Description of the task:
Starting at the top of the entries, restate word for word each line up to and including the one with "ML_CONV = 4".
*** Data shown ***
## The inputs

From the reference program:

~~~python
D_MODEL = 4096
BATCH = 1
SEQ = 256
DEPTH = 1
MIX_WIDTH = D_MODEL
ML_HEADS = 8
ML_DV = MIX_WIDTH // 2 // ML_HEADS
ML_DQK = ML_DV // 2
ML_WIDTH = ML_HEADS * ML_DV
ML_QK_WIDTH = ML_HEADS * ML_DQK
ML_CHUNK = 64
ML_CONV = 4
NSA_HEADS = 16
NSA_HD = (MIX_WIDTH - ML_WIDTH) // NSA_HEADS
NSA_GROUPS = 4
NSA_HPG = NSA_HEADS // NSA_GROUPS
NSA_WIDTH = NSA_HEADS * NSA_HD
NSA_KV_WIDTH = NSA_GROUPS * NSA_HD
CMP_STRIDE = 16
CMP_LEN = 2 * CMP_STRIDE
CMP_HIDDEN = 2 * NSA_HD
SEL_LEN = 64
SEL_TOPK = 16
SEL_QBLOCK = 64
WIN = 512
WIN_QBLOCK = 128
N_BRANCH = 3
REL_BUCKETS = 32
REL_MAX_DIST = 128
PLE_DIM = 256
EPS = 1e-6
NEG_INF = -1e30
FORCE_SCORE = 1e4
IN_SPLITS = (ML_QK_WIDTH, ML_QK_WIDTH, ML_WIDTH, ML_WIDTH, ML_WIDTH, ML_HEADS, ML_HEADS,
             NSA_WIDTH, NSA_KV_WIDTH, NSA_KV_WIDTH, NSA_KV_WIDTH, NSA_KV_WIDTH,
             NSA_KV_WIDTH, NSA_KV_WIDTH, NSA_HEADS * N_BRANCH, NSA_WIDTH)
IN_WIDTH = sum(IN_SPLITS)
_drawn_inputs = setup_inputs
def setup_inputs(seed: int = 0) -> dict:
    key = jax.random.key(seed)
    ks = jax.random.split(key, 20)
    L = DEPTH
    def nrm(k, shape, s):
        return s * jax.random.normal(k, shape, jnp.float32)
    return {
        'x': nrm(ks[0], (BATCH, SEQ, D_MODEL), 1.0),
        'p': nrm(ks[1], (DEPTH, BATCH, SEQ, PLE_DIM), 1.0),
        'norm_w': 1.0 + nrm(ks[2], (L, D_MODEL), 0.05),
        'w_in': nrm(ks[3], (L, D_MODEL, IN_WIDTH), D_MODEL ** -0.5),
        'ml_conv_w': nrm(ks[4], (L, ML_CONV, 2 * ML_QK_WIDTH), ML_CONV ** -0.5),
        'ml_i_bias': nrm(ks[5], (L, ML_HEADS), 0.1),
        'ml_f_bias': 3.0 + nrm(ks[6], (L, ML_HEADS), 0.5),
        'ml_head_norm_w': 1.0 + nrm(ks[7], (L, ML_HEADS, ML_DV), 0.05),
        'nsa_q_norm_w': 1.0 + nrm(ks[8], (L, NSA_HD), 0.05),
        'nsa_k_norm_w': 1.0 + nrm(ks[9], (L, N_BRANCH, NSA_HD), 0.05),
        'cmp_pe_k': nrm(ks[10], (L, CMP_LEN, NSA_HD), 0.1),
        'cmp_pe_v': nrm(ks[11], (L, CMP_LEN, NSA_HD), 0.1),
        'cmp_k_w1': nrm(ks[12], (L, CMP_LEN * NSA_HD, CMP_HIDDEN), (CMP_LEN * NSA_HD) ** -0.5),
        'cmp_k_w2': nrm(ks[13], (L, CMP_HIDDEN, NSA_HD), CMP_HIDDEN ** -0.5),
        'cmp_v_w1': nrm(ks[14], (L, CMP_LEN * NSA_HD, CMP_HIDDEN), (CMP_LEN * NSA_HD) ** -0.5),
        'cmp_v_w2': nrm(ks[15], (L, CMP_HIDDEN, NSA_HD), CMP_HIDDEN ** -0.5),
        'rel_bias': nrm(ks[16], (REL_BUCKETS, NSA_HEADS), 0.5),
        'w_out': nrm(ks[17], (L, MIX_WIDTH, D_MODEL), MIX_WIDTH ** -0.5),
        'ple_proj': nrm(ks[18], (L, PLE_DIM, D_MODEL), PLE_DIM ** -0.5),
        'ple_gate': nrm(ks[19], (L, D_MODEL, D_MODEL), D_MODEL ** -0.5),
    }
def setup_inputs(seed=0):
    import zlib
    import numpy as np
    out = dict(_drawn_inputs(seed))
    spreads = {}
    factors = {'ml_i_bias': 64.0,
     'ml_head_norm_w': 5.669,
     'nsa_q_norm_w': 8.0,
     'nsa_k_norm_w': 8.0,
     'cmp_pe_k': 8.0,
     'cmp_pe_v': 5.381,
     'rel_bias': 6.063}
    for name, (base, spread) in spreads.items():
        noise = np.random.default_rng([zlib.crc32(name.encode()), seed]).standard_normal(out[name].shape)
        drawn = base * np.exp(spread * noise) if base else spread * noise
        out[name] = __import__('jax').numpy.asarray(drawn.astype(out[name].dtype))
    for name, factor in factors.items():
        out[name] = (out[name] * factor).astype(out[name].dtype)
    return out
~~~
***
Answer space:
## The inputs

From the reference program:

~~~python
D_MODEL = 4096
BATCH = 1
SEQ = 256
DEPTH = 1
MIX_WIDTH = D_MODEL
ML_HEADS = 8
ML_DV = MIX_WIDTH // 2 // ML_HEADS
ML_DQK = ML_DV // 2
ML_WIDTH = ML_HEADS * ML_DV
ML_QK_WIDTH = ML_HEADS * ML_DQK
ML_CHUNK = 64
ML_CONV = 4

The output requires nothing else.